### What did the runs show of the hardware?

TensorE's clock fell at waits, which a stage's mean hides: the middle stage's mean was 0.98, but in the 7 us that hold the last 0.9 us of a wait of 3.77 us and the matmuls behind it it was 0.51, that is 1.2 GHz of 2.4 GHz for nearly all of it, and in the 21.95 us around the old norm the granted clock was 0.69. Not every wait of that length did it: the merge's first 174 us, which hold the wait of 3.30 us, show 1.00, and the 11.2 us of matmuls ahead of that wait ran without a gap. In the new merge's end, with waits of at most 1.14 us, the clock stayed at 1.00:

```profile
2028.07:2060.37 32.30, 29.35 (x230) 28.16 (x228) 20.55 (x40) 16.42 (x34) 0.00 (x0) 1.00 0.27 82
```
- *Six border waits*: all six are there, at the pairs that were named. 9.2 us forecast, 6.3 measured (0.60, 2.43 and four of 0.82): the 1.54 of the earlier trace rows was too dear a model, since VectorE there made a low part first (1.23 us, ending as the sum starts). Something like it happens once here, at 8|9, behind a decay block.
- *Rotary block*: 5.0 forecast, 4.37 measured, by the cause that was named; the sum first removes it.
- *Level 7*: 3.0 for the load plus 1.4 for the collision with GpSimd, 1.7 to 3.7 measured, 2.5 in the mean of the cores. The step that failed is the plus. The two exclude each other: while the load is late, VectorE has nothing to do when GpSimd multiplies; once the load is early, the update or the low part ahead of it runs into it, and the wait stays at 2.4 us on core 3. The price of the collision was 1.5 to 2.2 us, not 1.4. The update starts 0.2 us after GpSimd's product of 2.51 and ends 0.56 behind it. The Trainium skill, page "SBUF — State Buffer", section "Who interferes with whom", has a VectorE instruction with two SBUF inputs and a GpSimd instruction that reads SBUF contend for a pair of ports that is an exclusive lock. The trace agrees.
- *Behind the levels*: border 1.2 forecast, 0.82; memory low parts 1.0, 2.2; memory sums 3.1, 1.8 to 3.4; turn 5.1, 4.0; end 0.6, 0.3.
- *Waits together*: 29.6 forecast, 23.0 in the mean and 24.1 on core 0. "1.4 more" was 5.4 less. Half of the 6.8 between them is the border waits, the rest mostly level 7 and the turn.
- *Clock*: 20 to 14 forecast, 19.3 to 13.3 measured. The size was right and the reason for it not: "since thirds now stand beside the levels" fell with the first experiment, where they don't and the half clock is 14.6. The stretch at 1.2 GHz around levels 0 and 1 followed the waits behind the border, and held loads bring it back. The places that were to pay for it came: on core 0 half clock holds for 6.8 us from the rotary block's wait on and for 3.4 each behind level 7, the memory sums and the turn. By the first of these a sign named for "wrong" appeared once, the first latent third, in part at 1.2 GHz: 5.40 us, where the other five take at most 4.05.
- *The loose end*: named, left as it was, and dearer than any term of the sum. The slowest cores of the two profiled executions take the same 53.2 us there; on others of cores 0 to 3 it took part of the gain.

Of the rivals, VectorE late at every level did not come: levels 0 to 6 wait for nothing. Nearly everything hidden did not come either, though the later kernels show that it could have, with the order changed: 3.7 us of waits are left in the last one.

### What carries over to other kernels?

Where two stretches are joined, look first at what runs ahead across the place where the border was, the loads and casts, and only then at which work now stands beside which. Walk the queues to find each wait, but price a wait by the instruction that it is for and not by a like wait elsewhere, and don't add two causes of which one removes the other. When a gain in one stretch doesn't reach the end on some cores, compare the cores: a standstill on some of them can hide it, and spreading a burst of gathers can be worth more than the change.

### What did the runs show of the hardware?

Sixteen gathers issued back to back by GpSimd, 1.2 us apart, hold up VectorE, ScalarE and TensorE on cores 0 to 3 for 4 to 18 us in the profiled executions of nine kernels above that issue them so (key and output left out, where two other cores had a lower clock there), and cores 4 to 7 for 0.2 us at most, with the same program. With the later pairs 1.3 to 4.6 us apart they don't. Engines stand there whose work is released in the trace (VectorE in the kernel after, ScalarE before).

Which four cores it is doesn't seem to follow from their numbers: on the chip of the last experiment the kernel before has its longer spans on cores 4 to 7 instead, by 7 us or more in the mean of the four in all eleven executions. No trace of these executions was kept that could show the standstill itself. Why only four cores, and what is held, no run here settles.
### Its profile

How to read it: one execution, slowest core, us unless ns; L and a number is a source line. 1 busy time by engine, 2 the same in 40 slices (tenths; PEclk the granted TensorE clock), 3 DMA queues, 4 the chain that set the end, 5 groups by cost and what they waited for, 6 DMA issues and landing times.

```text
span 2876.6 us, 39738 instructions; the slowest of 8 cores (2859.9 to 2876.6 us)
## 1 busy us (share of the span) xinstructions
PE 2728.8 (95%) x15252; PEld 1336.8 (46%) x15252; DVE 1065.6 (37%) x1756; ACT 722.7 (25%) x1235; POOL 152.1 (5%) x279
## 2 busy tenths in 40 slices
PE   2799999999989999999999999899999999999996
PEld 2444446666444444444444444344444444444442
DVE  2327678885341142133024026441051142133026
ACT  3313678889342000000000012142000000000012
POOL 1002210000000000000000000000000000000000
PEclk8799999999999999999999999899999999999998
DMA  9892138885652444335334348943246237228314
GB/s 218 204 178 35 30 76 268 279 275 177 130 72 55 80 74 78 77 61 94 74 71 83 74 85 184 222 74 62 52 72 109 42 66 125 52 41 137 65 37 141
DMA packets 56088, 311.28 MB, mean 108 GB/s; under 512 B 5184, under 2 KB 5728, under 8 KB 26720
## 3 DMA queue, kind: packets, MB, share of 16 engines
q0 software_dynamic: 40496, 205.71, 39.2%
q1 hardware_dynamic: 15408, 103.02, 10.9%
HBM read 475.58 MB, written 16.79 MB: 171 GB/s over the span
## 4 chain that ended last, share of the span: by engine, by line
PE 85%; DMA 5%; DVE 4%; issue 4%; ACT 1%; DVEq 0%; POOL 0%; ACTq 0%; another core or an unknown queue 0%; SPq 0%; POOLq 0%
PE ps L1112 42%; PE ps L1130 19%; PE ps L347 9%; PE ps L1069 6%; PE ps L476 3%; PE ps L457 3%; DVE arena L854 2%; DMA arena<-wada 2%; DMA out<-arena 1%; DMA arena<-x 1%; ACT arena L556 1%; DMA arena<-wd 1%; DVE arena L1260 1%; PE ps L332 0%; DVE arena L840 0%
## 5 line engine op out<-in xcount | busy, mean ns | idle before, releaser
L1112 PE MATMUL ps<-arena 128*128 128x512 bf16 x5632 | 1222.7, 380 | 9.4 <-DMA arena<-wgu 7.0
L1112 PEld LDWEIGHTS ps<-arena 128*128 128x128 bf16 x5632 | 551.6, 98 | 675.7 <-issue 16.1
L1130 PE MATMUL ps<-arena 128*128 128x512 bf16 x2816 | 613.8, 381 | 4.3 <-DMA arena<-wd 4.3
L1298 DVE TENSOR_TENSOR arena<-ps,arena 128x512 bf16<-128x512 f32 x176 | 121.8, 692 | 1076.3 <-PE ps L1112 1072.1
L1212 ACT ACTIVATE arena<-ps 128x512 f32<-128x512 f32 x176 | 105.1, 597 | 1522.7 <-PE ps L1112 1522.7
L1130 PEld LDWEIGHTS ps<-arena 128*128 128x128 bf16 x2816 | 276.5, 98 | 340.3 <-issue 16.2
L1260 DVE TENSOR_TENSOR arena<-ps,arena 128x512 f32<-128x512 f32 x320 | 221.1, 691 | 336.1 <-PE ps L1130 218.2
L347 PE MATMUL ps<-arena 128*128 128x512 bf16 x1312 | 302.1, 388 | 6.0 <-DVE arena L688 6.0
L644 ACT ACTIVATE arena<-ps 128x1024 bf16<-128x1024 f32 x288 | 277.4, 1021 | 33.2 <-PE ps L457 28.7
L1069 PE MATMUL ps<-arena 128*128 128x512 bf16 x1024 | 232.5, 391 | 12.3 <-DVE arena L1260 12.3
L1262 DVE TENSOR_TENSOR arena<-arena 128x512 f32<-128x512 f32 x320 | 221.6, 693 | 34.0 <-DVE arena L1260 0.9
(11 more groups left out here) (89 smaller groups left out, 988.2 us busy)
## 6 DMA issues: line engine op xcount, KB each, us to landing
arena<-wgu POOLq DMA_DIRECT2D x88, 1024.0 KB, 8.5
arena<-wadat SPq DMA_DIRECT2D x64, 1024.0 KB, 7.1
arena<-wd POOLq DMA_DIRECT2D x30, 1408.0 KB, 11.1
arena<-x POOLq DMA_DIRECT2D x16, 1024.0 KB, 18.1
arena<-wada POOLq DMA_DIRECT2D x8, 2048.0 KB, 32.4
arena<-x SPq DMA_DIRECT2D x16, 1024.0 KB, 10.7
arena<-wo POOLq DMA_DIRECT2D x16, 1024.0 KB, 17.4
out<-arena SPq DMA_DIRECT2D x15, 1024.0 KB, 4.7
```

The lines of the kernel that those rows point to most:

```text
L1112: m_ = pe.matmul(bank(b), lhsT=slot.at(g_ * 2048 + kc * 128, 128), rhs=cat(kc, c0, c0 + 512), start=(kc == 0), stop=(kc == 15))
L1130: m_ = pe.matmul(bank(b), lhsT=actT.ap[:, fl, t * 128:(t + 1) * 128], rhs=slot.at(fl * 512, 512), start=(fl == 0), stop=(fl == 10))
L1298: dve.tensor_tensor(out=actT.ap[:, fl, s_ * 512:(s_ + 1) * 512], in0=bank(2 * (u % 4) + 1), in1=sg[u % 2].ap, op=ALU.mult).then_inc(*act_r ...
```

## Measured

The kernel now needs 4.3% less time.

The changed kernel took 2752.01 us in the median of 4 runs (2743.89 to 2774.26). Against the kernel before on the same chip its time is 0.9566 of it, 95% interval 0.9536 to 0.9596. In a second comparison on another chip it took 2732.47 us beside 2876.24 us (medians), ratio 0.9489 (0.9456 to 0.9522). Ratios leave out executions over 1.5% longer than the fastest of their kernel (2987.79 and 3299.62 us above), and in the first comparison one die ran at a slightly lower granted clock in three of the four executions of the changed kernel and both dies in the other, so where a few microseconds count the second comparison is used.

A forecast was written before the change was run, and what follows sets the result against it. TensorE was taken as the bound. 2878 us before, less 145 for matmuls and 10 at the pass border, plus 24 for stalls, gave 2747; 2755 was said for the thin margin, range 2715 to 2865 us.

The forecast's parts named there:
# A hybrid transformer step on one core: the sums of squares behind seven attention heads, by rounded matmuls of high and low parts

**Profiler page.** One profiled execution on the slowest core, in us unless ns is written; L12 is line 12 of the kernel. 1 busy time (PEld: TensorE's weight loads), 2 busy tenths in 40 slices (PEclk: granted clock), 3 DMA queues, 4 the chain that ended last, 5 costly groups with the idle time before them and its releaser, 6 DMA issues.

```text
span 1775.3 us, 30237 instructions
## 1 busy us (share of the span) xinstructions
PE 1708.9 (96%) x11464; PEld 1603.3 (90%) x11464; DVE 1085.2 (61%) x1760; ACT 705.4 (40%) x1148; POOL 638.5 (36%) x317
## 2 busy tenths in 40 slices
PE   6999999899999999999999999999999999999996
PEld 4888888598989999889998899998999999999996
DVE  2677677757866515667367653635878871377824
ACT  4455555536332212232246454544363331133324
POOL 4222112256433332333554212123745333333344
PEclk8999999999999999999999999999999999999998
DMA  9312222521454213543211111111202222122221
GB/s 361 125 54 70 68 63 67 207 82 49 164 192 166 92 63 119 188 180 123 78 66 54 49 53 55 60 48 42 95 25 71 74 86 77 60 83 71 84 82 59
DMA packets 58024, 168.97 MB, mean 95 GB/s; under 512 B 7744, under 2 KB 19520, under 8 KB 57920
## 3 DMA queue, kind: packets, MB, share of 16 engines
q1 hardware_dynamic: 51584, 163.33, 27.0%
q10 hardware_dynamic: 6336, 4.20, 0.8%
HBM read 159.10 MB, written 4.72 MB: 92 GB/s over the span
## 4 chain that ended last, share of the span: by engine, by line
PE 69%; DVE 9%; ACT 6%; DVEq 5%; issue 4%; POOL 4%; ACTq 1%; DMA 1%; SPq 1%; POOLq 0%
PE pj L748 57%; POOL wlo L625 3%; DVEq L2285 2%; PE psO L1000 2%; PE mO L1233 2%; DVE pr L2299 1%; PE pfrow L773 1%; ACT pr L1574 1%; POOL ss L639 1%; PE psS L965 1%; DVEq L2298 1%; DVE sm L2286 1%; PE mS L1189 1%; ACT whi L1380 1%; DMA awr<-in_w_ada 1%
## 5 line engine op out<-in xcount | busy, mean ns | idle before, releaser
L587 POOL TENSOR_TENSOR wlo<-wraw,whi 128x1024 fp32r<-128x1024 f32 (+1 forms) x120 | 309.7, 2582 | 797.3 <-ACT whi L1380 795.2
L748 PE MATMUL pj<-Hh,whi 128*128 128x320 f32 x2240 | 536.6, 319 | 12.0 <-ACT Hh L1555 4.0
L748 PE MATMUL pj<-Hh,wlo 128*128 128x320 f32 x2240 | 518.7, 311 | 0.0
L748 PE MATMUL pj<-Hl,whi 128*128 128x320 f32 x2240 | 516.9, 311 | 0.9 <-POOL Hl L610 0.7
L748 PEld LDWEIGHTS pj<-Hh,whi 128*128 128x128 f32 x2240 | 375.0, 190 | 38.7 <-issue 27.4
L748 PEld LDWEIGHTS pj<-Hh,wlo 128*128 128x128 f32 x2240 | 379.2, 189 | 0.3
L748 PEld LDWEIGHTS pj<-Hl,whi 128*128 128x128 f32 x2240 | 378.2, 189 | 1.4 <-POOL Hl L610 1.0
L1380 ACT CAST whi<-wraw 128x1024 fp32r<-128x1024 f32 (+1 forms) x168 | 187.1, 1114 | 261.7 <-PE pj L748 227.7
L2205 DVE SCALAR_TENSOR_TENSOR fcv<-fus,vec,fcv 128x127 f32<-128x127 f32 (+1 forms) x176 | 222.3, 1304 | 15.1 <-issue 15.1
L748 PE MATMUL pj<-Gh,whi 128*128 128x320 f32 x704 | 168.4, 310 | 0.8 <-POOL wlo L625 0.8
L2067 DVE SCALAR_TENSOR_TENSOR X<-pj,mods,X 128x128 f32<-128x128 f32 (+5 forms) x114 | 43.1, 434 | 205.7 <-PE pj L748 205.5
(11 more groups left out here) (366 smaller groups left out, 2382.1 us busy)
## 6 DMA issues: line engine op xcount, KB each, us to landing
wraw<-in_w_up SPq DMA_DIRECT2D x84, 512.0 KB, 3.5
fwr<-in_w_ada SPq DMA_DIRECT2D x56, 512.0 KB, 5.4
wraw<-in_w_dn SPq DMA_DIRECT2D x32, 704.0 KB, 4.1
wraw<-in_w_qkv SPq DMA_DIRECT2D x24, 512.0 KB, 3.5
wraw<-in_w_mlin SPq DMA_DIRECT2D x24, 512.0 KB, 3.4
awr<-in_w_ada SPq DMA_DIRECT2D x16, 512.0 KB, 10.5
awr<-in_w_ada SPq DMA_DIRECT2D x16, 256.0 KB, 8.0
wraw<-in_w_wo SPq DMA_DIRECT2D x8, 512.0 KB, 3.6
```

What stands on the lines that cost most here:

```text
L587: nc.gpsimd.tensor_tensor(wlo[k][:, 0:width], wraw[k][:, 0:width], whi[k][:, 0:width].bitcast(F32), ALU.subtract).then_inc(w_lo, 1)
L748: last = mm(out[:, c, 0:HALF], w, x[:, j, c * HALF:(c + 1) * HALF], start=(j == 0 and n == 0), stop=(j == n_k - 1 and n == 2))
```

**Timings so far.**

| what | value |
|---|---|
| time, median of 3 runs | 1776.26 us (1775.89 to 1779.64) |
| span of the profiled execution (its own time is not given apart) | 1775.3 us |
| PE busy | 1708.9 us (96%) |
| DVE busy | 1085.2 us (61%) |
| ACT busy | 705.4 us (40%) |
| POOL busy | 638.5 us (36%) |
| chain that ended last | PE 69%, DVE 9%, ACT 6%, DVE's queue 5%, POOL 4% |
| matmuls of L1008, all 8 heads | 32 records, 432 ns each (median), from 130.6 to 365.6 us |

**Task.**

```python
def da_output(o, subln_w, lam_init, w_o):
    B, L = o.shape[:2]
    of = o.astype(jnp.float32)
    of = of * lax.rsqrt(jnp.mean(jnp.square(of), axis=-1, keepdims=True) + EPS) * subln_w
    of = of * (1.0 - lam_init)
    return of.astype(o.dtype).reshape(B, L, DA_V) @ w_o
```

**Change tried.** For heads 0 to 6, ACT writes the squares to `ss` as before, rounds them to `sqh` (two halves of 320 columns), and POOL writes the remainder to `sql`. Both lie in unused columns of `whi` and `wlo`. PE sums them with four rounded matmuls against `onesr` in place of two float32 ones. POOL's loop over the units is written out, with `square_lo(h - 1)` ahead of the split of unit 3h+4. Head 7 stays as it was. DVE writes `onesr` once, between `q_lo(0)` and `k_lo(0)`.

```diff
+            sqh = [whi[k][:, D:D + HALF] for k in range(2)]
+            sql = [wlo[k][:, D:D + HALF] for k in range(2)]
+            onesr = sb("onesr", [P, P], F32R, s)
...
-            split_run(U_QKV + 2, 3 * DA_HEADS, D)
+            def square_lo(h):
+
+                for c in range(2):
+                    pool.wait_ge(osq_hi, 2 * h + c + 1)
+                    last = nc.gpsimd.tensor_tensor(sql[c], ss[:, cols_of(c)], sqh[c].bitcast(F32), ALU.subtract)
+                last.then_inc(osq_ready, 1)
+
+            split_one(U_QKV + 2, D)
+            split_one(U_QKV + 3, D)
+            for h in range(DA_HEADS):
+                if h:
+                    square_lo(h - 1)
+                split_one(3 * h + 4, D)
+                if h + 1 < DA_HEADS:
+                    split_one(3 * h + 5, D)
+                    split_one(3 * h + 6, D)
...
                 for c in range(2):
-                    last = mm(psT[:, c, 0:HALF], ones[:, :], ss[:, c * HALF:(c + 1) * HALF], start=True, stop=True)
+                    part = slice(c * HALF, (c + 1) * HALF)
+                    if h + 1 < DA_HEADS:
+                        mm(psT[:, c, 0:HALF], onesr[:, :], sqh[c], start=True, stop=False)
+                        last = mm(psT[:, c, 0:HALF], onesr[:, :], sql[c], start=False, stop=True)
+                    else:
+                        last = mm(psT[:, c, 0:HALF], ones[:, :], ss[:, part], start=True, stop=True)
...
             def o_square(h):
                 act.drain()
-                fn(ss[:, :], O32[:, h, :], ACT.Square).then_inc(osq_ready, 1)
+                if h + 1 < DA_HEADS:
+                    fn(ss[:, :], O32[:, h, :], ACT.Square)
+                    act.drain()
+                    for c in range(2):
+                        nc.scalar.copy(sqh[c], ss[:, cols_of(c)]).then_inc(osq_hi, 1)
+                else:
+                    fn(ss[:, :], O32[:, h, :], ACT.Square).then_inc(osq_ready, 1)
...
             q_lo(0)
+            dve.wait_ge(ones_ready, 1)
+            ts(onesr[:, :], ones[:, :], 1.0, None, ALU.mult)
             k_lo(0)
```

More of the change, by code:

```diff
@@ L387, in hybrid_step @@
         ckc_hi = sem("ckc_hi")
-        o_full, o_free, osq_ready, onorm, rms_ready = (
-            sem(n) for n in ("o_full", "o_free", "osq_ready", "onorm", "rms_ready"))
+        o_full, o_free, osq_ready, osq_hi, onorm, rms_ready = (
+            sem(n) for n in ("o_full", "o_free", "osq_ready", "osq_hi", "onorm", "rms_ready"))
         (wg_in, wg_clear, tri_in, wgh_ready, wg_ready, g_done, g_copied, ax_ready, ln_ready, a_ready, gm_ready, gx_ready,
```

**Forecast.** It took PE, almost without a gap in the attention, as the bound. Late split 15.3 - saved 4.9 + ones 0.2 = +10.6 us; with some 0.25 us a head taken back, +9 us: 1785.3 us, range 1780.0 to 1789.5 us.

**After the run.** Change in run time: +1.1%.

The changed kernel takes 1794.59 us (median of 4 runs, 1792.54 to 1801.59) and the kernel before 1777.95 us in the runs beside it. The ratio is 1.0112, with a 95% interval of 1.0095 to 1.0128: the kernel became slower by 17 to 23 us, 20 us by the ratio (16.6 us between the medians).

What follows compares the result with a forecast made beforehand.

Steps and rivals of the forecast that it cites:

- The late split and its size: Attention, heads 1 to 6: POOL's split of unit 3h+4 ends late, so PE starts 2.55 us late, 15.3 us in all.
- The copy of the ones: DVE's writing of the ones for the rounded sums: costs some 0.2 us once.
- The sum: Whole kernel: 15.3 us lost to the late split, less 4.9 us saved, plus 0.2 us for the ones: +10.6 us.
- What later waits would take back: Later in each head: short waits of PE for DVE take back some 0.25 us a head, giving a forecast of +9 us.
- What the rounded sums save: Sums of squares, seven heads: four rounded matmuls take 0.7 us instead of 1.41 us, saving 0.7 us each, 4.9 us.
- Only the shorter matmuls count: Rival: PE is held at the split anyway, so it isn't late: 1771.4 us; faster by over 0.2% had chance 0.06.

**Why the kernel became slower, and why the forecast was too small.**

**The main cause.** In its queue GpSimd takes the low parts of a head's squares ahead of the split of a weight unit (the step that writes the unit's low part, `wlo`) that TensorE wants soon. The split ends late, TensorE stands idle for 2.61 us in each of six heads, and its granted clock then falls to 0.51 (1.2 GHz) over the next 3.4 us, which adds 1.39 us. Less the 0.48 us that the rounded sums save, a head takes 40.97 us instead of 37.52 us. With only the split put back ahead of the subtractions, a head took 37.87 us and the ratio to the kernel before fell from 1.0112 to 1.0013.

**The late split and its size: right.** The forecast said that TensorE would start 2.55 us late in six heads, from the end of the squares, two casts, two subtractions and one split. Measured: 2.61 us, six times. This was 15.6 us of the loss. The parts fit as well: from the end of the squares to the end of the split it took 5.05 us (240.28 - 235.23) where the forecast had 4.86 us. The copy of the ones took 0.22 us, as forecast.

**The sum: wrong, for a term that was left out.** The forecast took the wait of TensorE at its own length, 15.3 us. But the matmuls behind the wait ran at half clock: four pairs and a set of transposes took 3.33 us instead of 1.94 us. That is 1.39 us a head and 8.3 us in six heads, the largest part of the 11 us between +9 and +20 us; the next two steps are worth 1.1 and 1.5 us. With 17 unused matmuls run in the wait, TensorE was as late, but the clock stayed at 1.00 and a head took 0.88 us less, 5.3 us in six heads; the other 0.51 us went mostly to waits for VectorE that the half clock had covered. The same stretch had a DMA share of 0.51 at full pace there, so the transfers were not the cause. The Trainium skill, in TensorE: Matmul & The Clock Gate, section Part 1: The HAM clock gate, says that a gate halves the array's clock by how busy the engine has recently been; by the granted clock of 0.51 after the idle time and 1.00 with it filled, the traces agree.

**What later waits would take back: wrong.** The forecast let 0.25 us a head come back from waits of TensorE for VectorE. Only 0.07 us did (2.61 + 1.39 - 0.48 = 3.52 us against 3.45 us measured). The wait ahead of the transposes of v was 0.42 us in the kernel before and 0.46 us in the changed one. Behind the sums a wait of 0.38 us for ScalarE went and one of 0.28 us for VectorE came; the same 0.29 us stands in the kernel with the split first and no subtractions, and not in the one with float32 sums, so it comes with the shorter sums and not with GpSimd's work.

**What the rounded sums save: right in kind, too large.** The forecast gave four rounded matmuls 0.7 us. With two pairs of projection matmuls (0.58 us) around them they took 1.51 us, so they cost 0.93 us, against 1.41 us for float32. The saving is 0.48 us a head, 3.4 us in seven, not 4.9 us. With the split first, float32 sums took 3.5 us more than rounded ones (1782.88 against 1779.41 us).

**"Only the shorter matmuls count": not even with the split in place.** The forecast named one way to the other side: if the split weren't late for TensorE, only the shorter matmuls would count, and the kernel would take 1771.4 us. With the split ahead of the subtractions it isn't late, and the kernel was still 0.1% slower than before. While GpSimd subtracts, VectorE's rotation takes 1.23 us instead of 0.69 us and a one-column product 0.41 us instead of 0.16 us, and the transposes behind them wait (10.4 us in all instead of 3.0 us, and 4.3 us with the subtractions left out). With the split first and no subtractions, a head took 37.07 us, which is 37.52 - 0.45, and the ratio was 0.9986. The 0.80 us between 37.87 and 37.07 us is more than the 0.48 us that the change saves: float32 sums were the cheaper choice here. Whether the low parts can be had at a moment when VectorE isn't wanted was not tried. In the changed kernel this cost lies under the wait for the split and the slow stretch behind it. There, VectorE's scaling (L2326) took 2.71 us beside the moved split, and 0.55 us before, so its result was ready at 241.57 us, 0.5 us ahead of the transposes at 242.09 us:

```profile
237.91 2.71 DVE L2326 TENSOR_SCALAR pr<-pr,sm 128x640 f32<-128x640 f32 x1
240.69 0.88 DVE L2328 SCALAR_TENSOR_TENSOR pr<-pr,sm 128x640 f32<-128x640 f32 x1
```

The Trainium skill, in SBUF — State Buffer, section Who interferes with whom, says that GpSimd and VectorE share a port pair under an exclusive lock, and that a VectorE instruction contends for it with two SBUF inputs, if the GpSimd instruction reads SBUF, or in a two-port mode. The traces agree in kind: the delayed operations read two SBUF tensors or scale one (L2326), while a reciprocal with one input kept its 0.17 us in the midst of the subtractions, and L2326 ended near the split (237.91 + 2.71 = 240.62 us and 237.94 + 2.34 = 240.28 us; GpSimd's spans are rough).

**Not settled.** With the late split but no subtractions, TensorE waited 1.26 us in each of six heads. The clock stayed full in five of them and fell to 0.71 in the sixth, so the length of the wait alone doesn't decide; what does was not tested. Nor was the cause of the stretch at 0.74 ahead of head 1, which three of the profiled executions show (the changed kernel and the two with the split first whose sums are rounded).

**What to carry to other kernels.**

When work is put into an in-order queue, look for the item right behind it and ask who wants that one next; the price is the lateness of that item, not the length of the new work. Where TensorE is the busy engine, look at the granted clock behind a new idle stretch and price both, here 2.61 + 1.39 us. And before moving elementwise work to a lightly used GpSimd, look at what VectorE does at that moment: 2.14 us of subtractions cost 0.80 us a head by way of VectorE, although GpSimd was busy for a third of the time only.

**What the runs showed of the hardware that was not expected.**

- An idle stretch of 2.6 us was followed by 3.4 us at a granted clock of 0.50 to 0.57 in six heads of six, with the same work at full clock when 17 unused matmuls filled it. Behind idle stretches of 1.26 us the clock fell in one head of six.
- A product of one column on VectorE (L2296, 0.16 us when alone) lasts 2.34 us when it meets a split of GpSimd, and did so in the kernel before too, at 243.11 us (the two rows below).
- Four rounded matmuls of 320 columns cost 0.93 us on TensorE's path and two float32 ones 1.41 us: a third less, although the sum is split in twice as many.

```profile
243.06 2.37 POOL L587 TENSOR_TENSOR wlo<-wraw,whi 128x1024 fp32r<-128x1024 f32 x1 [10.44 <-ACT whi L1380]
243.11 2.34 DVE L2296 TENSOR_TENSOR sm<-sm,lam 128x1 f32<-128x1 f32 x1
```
* * * * * * *
=== Activity ===
Every line from the line containing "Steps and rivals" through the line containing "- What later" in the records above must be retyped exactly. Leave out the rest.

=== Solution for this exercise ===
Steps and rivals of the forecast that it cites:

- The late split and its size: Attention, heads 1 to 6: POOL's split of unit 3h+4 ends late, so PE starts 2.55 us late, 15.3 us in all.
- The copy of the ones: DVE's writing of the ones for the rounded sums: costs some 0.2 us once.
- The sum: Whole kernel: 15.3 us lost to the late split, less 4.9 us saved, plus 0.2 us for the ones: +10.6 us.
- What later waits would take back: Later in each head: short waits of PE for DVE take back some 0.25 us a head, giving a forecast of +9 us.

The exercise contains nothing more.